◆ Your instructions
Comb the records below for the string "becomes" and copy each line where it turns up.

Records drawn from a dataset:
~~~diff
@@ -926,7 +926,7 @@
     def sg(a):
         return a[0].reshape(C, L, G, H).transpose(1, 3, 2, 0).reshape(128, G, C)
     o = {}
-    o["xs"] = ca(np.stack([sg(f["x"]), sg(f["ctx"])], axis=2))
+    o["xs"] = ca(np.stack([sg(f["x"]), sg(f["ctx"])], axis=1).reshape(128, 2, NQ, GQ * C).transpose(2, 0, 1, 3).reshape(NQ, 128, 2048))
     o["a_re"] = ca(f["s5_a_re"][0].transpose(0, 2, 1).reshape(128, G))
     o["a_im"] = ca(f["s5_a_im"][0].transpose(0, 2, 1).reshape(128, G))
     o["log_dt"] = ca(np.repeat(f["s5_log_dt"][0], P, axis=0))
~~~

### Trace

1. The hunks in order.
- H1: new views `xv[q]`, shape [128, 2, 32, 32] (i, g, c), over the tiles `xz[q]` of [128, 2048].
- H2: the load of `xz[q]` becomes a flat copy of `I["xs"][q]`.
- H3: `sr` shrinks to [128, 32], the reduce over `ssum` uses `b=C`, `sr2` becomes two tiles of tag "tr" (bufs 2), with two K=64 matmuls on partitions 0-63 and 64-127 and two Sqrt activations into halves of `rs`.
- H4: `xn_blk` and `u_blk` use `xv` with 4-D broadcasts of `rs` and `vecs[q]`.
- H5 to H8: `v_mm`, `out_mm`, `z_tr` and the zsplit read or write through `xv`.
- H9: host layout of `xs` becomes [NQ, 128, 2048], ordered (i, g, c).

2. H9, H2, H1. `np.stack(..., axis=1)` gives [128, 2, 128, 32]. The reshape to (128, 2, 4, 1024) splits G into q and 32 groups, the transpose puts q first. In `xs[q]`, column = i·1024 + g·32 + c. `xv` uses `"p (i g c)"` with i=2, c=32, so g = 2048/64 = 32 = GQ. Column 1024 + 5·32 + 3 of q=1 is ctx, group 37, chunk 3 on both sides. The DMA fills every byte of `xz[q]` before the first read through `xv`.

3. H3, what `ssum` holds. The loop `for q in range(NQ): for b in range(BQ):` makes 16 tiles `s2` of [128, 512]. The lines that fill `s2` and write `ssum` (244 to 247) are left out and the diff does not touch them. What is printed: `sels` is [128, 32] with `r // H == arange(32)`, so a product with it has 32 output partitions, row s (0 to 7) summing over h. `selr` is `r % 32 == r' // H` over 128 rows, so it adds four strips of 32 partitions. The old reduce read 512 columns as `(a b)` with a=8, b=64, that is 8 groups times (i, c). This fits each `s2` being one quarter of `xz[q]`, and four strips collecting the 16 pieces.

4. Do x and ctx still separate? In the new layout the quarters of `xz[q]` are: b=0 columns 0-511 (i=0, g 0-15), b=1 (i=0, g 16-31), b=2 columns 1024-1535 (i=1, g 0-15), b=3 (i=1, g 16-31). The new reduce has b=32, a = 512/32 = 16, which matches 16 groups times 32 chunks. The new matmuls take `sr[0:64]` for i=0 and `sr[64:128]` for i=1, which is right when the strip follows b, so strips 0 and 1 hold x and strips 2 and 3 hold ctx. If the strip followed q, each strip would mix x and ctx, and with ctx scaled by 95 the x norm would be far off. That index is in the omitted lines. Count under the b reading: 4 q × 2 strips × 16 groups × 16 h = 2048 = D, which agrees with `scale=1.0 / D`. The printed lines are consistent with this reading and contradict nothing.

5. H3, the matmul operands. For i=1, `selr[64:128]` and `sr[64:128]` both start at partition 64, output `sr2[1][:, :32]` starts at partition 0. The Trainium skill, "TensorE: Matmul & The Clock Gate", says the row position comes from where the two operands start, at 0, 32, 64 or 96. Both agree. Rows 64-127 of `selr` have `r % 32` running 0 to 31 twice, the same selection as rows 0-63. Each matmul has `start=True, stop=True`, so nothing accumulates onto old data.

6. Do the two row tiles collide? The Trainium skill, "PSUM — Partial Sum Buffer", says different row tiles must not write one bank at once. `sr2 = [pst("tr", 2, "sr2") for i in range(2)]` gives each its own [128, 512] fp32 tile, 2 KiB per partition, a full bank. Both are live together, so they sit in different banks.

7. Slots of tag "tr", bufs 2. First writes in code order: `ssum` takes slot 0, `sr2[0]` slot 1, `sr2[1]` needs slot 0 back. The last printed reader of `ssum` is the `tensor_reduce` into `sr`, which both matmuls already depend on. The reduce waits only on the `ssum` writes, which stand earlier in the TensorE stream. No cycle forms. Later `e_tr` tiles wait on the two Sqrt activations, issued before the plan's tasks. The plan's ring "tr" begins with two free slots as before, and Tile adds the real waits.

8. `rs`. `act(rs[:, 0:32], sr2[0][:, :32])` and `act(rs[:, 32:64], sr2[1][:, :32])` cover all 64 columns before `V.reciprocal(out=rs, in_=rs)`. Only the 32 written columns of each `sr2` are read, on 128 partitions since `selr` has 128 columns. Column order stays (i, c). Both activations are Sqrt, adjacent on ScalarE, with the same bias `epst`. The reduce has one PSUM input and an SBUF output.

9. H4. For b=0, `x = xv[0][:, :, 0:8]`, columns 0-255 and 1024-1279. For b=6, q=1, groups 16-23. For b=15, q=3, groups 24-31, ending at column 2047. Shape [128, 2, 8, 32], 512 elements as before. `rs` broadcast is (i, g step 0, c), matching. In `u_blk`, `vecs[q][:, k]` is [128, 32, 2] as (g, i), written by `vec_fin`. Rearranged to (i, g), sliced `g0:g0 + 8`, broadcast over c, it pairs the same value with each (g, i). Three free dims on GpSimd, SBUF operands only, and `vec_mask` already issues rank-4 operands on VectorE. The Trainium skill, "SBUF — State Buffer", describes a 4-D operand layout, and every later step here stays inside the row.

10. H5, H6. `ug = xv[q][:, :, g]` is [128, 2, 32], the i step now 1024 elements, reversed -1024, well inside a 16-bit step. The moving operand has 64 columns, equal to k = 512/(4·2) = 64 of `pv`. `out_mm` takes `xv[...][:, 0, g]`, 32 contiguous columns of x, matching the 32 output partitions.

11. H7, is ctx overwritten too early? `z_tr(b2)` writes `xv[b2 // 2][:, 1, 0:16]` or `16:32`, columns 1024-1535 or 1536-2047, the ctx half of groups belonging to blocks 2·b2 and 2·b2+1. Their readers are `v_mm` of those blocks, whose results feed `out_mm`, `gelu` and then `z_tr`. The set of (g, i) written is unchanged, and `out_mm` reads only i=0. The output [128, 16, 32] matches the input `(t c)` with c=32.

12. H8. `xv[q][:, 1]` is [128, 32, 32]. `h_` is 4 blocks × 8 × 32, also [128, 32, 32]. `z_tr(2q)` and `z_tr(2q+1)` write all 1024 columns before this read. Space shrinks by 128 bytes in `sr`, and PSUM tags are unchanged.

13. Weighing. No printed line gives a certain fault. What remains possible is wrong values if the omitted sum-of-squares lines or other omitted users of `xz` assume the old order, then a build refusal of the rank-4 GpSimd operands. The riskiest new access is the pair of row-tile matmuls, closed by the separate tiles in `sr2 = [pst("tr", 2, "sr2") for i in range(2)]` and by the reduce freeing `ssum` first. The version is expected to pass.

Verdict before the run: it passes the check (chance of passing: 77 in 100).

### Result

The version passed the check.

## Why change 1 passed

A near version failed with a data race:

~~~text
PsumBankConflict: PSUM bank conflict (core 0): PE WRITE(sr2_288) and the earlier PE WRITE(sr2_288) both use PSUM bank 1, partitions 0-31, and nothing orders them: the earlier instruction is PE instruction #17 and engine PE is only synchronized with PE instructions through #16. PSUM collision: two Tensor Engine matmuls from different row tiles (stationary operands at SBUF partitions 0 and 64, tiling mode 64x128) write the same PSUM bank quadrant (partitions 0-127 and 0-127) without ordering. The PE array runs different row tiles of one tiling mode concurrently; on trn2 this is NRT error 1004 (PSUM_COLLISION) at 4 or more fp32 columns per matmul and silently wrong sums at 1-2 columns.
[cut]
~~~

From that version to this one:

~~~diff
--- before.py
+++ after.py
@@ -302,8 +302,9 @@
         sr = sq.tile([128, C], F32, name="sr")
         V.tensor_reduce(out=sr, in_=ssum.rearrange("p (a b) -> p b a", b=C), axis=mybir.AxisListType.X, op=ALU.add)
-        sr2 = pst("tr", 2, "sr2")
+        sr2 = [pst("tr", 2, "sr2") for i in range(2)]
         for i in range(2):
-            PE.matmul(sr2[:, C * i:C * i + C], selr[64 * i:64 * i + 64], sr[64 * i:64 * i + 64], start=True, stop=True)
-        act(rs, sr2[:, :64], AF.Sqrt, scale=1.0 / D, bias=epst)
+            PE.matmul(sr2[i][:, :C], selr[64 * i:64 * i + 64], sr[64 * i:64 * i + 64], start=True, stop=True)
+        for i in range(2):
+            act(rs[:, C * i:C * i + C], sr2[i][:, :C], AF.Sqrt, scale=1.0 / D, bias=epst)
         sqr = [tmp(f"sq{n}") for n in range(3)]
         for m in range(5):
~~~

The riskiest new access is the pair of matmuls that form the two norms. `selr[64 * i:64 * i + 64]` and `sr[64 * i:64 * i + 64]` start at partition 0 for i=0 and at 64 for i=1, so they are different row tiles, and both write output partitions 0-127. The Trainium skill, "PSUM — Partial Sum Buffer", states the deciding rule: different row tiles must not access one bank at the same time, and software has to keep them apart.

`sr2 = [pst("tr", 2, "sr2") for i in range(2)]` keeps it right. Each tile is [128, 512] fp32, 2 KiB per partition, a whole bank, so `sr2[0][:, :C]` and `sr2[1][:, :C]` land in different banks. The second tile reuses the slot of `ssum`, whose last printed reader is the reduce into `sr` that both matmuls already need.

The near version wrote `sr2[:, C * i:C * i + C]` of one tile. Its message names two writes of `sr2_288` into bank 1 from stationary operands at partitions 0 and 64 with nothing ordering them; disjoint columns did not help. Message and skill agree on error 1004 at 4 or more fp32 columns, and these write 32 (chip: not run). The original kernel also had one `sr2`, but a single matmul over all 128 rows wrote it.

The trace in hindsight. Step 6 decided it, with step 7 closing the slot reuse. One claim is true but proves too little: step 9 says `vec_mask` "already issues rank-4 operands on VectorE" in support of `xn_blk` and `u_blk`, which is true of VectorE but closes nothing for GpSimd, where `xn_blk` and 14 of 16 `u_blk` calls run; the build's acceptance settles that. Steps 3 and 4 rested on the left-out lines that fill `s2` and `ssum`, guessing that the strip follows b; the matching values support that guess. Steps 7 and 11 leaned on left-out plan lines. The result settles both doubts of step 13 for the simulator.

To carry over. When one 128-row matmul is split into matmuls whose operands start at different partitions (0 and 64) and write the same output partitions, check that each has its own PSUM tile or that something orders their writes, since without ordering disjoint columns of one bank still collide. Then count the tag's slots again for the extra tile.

◆ Reply to the task
- H2: the load of `xz[q]` becomes a flat copy of `I["xs"][q]`.
- H3: `sr` shrinks to [128, 32], the reduce over `ssum` uses `b=C`, `sr2` becomes two tiles of tag "tr" (bufs 2), with two K=64 matmuls on partitions 0-63 and 64-127 and two Sqrt activations into halves of `rs`.
- H9: host layout of `xs` becomes [NQ, 128, 2048], ordered (i, g, c).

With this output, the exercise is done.